» **Records supplied**
--- START ---

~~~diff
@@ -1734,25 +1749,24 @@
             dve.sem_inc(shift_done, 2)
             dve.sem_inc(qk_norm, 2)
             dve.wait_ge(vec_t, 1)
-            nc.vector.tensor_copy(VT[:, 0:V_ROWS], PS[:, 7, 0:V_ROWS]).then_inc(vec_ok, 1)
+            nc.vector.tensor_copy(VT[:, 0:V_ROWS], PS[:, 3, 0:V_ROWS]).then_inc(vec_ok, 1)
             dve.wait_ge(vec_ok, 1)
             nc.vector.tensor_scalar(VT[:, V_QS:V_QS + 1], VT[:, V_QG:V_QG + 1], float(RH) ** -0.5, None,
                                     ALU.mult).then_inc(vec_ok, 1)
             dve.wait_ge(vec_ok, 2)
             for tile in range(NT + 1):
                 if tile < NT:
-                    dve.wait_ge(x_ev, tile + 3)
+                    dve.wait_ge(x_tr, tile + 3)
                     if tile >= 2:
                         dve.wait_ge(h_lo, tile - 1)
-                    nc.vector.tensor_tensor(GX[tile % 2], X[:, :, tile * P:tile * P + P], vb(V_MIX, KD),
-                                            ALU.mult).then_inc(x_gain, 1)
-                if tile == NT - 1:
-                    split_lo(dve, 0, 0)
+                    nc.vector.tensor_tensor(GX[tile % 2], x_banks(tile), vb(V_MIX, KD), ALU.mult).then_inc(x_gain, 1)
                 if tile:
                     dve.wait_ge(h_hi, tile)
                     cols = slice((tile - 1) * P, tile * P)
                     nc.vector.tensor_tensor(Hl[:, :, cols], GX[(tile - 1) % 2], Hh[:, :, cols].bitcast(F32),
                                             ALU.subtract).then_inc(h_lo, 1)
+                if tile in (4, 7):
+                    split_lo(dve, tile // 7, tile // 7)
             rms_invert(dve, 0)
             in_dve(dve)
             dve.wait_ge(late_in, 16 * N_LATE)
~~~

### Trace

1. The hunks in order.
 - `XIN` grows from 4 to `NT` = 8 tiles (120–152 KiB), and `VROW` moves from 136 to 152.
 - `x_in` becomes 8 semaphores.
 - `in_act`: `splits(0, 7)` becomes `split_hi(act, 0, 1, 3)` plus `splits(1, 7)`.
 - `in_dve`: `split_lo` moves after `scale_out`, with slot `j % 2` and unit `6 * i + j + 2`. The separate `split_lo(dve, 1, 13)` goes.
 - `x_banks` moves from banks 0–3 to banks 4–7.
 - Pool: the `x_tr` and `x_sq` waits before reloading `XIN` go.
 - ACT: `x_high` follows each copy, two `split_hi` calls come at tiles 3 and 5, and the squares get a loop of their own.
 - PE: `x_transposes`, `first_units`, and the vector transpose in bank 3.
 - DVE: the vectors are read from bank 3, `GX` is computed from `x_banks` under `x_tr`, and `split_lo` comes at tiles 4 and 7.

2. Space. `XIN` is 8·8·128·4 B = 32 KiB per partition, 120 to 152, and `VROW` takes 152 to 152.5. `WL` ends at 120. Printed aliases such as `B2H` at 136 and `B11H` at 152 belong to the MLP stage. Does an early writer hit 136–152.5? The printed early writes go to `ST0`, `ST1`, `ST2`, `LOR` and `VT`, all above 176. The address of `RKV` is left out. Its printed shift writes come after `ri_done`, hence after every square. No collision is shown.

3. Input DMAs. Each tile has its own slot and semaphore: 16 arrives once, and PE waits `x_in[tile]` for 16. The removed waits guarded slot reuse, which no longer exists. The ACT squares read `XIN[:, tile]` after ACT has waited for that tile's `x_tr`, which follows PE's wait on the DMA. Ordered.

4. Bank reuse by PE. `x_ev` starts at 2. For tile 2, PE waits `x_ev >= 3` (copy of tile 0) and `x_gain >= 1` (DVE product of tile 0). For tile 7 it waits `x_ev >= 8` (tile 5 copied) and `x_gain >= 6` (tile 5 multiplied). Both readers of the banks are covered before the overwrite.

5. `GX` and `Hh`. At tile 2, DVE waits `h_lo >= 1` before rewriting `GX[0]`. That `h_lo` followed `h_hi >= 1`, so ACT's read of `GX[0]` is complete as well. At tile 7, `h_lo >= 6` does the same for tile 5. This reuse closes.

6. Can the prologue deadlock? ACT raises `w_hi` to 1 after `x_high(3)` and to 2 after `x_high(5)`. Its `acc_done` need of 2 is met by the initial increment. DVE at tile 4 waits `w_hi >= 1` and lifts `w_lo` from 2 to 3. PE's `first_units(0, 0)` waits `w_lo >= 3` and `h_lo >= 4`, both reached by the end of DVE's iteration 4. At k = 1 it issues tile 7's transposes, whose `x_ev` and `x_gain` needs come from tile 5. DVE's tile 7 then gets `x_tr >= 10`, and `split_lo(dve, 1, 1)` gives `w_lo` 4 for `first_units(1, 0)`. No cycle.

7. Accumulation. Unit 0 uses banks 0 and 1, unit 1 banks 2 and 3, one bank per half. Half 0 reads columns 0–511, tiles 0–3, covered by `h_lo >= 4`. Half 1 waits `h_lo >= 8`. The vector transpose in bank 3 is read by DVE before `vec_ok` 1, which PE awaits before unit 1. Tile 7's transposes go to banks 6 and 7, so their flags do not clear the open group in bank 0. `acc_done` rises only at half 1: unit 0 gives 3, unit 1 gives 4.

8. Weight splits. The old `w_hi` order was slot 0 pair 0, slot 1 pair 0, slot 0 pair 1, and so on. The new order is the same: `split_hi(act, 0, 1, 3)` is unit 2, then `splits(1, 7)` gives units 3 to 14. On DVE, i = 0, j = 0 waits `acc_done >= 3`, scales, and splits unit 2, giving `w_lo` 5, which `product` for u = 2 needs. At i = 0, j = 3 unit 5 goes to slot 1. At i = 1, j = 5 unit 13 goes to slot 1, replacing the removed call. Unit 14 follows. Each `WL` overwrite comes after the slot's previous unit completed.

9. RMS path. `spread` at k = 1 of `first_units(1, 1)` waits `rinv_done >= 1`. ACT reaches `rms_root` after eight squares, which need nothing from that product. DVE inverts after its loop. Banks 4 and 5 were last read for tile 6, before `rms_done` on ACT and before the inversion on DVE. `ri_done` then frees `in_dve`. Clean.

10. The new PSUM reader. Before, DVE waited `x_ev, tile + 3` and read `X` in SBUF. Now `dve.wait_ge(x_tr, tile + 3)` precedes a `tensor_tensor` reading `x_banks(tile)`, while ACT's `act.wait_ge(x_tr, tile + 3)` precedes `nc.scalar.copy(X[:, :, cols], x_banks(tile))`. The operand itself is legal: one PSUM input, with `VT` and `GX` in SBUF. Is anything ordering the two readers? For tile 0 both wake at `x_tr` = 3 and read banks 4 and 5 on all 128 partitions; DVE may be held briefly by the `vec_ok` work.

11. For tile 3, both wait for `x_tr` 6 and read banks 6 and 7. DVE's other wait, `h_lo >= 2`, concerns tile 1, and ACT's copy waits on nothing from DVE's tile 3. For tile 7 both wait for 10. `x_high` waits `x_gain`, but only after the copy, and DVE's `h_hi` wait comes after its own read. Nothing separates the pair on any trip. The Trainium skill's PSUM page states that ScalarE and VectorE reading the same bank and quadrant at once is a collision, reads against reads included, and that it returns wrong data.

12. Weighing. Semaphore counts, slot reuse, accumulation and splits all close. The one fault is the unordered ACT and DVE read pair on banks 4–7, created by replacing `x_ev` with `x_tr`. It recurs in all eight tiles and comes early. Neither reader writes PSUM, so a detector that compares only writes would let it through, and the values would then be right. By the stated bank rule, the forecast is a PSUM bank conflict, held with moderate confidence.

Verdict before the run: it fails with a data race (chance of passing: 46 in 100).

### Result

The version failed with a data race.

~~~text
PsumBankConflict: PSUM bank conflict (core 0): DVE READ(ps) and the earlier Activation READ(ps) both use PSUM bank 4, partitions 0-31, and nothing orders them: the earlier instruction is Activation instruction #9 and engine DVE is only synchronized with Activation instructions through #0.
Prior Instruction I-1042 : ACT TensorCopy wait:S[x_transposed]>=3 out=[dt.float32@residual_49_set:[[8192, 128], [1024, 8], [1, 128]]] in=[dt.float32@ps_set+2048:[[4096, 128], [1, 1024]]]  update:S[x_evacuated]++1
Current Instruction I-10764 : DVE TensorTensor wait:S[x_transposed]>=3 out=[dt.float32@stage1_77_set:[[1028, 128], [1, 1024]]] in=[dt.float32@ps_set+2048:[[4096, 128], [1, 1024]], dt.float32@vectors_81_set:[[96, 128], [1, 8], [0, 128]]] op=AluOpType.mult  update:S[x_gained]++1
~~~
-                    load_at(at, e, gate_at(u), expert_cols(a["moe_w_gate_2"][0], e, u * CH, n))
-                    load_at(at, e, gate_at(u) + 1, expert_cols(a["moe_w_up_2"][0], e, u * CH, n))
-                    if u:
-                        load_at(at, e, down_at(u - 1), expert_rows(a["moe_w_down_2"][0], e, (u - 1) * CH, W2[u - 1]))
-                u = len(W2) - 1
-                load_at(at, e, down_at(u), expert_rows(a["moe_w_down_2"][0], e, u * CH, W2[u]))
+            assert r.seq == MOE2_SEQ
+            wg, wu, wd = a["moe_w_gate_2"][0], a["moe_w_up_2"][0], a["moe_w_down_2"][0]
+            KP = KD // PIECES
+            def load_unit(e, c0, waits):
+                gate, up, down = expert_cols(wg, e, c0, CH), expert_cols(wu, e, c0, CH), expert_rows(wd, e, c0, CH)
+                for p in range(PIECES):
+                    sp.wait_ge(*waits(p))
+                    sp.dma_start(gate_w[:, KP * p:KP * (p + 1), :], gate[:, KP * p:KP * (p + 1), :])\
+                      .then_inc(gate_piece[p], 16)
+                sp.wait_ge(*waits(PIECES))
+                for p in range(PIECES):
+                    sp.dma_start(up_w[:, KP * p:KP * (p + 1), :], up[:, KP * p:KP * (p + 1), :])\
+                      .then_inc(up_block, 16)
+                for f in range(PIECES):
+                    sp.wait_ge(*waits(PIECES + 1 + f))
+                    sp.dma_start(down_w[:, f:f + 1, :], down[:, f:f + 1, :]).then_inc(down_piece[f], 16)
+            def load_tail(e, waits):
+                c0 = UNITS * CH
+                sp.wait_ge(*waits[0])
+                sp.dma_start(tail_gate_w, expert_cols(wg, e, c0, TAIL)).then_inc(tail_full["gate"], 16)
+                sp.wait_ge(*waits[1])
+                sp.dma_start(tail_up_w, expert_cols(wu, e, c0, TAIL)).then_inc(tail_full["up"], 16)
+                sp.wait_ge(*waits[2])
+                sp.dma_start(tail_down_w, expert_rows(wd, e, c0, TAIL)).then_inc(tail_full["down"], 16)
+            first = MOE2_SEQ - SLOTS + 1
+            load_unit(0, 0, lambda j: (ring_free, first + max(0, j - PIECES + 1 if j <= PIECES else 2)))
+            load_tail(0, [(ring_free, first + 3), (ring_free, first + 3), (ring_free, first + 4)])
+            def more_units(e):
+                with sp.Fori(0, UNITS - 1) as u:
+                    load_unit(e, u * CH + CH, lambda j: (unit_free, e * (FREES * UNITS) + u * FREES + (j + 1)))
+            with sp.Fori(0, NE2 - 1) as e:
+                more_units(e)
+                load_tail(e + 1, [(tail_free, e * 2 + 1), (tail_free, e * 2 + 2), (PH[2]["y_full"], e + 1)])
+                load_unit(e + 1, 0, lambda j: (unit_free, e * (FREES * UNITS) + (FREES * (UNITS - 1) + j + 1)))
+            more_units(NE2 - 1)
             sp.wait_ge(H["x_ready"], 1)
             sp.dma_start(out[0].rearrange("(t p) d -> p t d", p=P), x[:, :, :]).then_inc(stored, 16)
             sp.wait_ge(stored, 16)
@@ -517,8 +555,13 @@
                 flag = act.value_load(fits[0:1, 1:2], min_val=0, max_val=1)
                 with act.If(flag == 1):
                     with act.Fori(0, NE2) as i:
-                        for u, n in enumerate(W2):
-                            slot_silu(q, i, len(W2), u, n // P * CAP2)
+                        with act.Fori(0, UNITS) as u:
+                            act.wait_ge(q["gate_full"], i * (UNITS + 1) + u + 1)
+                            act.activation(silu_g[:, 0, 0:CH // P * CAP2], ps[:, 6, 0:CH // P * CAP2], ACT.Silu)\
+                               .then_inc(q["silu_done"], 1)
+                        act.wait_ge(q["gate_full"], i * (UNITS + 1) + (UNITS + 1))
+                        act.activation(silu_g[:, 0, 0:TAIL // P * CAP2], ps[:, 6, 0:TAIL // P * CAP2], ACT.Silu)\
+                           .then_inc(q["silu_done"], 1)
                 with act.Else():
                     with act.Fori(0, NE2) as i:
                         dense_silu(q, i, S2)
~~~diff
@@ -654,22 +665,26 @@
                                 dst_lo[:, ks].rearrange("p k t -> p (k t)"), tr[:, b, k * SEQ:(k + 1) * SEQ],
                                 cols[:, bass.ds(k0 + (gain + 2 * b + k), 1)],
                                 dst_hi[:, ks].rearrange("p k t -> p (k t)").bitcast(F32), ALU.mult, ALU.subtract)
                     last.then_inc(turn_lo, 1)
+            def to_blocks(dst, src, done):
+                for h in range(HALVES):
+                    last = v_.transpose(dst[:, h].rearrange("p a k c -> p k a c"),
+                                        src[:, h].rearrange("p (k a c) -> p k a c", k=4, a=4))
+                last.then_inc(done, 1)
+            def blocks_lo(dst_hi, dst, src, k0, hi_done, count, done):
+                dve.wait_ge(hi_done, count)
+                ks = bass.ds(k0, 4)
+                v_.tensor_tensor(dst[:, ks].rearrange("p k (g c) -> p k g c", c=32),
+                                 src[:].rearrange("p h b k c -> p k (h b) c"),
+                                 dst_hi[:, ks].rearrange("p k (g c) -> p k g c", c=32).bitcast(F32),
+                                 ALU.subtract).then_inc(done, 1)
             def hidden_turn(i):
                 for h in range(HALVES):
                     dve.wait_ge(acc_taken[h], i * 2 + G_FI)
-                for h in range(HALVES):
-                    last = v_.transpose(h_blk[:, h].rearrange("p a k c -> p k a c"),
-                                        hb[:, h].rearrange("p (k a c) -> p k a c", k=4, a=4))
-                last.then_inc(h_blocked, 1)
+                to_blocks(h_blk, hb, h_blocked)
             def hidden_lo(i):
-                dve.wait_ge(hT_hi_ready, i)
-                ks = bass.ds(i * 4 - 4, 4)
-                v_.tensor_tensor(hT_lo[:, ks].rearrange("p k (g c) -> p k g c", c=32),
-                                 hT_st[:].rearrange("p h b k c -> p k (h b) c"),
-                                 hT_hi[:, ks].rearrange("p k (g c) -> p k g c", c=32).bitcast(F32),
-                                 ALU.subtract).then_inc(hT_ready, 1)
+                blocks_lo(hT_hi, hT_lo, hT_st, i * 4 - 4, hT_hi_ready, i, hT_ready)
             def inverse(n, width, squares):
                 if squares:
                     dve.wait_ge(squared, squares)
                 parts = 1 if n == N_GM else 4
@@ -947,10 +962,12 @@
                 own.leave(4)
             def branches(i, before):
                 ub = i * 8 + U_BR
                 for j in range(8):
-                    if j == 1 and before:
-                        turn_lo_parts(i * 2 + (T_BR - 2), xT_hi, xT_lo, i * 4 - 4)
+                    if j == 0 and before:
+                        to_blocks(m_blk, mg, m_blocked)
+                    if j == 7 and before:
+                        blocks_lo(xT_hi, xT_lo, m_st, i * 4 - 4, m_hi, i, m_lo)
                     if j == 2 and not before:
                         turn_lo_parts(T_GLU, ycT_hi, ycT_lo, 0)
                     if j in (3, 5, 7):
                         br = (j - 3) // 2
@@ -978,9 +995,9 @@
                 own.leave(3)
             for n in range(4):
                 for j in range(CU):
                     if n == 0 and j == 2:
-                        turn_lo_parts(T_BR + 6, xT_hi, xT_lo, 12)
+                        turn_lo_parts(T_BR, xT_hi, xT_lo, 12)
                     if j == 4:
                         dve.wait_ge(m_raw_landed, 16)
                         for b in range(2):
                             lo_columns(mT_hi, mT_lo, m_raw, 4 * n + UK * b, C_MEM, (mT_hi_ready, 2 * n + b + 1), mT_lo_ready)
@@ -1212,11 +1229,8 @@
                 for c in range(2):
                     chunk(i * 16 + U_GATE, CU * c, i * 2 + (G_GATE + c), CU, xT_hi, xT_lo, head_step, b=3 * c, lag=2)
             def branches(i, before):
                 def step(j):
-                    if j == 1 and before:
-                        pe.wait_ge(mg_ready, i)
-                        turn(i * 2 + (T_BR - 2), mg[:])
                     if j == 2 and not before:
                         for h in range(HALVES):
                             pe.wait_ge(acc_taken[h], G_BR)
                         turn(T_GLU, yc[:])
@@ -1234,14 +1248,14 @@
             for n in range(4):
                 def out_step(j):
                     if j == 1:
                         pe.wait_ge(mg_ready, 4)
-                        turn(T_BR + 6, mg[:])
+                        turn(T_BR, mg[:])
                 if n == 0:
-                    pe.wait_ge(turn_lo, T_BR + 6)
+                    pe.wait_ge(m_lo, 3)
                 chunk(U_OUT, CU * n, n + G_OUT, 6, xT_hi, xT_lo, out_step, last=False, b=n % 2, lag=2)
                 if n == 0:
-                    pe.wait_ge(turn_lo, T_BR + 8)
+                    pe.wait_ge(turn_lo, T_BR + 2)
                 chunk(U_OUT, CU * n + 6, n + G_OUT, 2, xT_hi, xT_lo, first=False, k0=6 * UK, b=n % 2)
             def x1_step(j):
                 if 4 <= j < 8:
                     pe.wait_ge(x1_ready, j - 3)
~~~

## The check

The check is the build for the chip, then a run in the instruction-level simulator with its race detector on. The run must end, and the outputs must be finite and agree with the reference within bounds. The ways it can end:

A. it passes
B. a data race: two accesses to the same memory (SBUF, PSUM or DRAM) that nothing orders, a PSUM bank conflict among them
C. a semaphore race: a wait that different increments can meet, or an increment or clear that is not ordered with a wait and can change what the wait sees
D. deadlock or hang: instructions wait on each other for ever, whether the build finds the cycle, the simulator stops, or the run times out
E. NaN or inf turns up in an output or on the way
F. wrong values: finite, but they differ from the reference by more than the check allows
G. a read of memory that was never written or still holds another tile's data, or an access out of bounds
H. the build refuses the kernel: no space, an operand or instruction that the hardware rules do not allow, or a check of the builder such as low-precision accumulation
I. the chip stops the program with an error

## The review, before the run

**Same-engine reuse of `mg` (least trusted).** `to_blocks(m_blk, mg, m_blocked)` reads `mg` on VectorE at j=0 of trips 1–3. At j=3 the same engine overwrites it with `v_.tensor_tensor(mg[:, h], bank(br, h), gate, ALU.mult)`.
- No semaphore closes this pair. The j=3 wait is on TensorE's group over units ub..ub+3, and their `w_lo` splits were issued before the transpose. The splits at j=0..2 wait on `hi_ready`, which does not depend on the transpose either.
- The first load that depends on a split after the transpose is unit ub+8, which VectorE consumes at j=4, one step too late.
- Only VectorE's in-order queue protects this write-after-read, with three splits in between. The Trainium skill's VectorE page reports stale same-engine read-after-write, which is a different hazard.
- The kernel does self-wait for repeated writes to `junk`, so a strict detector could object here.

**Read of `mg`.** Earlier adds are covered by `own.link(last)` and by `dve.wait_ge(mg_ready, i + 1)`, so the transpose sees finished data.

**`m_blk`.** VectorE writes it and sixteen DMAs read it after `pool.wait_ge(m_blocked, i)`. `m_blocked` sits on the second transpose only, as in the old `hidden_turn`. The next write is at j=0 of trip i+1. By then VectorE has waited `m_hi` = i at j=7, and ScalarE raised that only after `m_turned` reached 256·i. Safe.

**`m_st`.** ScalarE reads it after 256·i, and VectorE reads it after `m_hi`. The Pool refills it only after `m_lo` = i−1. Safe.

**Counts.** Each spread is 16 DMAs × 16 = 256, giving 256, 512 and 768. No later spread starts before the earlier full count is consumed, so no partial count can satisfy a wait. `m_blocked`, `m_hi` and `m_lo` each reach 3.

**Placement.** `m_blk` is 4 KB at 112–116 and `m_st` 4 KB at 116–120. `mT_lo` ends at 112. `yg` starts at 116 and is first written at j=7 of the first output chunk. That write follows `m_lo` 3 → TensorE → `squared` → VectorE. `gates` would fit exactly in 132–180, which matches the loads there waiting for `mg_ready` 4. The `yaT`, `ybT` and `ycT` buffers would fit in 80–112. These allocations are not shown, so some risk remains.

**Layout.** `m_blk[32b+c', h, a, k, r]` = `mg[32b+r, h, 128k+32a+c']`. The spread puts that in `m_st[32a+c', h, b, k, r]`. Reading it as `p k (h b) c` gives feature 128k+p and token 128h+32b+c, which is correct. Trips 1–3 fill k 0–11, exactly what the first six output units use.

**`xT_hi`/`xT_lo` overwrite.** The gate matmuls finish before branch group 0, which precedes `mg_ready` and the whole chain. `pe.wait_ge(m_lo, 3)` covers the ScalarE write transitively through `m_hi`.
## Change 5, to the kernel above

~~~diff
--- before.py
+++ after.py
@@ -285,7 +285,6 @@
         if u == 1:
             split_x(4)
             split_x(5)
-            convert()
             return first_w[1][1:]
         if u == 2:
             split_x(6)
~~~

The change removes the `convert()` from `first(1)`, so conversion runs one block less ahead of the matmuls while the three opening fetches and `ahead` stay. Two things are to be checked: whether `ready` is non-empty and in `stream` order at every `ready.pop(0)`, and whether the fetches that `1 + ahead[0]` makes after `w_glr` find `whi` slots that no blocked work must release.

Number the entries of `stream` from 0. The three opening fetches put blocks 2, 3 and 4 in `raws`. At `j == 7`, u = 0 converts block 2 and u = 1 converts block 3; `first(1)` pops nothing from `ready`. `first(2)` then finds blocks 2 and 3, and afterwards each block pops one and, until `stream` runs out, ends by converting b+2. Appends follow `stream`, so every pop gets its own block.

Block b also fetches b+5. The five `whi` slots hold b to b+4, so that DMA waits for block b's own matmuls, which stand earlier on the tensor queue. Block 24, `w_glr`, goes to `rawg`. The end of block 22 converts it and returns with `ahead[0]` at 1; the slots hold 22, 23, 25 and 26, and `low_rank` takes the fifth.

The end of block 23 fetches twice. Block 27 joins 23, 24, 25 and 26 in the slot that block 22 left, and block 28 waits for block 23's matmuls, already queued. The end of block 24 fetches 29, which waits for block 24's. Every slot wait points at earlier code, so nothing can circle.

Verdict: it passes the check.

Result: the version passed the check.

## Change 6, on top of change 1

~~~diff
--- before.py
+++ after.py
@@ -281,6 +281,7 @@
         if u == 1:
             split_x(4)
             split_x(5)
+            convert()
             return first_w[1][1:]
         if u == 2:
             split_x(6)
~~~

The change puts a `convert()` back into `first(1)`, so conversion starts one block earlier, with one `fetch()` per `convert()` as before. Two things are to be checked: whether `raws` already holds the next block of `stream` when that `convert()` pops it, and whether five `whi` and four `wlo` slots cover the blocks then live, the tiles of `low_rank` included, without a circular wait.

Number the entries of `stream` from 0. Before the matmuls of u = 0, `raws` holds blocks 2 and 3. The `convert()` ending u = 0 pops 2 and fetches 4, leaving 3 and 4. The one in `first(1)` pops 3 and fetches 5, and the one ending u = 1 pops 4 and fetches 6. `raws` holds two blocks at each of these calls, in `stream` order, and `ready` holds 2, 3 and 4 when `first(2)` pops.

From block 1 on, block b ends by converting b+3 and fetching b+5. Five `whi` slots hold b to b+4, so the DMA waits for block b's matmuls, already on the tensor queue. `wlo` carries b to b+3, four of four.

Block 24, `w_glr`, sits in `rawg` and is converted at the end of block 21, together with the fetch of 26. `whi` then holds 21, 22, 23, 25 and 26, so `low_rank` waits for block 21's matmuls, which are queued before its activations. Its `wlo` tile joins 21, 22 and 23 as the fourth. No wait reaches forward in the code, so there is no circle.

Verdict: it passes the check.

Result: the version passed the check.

--- END ---

» **Required work**
Copy out each line of the entries that holds "once".

» **Reply to the task**
3. Input DMAs. Each tile has its own slot and semaphore: 16 arrives once, and PE waits `x_in[tile]` for 16. The removed waits guarded slot reuse, which no longer exists. The ACT squares read `XIN[:, tile]` after ACT has waited for that tile's `x_tr`, which follows PE's wait on the DMA. Ordered.
11. For tile 3, both wait for `x_tr` 6 and read banks 6 and 7. DVE's other wait, `h_lo >= 2`, concerns tile 1, and ACT's copy waits on nothing from DVE's tile 3. For tile 7 both wait for 10. `x_high` waits `x_gain`, but only after the copy, and DVE's `h_hi` wait comes after its own read. Nothing separates the pair on any trip. The Trainium skill's PSUM page states that ScalarE and VectorE reading the same bank and quadrant at once is a collision, reads against reads included, and that it returns wrong data.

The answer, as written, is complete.